■ **DATA SECTION**
::::::::

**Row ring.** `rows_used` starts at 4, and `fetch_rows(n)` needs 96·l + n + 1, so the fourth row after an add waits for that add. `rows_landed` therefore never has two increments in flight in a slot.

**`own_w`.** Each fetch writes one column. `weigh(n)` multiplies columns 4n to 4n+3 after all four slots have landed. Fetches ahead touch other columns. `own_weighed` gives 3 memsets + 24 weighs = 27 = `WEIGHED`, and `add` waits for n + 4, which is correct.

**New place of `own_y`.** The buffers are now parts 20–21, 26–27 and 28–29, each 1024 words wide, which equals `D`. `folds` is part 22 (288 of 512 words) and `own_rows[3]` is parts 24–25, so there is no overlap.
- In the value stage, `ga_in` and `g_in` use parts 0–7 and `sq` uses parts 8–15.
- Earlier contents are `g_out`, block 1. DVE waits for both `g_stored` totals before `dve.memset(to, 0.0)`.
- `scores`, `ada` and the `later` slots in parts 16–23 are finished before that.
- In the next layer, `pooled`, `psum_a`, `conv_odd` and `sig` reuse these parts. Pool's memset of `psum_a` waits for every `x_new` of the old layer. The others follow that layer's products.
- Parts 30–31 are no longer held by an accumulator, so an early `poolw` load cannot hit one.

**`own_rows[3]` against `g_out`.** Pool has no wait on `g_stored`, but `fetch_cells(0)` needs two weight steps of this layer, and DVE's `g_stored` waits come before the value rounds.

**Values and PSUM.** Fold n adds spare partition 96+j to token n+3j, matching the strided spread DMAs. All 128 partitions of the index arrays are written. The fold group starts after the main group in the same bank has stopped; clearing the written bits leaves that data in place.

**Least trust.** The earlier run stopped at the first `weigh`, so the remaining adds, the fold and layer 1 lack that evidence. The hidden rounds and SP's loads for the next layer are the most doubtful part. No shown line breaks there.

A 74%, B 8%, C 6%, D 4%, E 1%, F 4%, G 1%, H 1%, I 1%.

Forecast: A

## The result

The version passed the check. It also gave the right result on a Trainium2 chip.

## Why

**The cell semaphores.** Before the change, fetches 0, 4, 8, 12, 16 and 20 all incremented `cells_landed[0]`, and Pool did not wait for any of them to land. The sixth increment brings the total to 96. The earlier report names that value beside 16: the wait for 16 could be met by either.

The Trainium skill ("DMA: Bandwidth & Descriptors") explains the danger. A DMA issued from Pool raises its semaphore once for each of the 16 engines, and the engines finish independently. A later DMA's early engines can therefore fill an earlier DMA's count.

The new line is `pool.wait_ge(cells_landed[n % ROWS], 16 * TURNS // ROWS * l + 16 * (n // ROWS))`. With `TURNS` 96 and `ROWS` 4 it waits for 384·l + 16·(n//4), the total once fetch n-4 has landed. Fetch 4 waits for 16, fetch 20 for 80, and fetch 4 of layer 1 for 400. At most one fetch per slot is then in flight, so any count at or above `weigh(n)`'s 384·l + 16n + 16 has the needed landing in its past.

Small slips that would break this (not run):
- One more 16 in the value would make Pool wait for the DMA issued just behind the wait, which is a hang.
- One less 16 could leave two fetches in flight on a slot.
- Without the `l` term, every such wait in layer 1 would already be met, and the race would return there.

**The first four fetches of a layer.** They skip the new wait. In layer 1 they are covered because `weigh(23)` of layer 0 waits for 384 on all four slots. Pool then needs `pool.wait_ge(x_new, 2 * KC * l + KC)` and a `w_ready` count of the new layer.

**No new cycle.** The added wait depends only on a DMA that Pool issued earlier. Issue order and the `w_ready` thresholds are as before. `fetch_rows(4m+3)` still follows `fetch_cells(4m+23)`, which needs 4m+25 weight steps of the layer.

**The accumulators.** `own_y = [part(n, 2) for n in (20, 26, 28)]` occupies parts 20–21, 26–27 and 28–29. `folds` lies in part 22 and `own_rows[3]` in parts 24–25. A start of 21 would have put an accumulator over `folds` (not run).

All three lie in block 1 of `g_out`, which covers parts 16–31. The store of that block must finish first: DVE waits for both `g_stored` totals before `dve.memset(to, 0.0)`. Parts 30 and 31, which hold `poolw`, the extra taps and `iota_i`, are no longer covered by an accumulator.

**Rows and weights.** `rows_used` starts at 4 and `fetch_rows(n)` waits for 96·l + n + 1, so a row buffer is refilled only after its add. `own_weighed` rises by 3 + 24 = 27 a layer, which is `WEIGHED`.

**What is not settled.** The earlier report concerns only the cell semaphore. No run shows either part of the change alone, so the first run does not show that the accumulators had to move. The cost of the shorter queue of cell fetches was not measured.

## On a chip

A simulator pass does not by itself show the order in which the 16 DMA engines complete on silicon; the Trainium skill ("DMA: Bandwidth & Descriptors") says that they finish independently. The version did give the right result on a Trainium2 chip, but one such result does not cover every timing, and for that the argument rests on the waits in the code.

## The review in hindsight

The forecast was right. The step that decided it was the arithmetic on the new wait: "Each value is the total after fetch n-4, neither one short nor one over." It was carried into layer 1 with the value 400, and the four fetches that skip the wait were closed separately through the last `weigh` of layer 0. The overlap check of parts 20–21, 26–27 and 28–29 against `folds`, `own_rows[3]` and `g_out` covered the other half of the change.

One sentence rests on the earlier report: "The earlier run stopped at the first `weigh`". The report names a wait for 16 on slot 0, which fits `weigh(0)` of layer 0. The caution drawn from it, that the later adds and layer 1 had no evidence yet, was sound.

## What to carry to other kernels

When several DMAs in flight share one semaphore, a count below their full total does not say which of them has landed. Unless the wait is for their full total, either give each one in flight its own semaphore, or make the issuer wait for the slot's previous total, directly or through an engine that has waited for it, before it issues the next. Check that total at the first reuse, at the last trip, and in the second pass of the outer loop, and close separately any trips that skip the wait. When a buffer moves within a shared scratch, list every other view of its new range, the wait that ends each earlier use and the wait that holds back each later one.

::::::::

■ **WHAT THE EXERCISE ASKS**
Restate the records above verbatim up to and including the line containing "which is correct.".

■ **ANSWER BELOW**
**Row ring.** `rows_used` starts at 4, and `fetch_rows(n)` needs 96·l + n + 1, so the fourth row after an add waits for that add. `rows_landed` therefore never has two increments in flight in a slot.

**`own_w`.** Each fetch writes one column. `weigh(n)` multiplies columns 4n to 4n+3 after all four slots have landed. Fetches ahead touch other columns. `own_weighed` gives 3 memsets + 24 weighs = 27 = `WEIGHED`, and `add` waits for n + 4, which is correct.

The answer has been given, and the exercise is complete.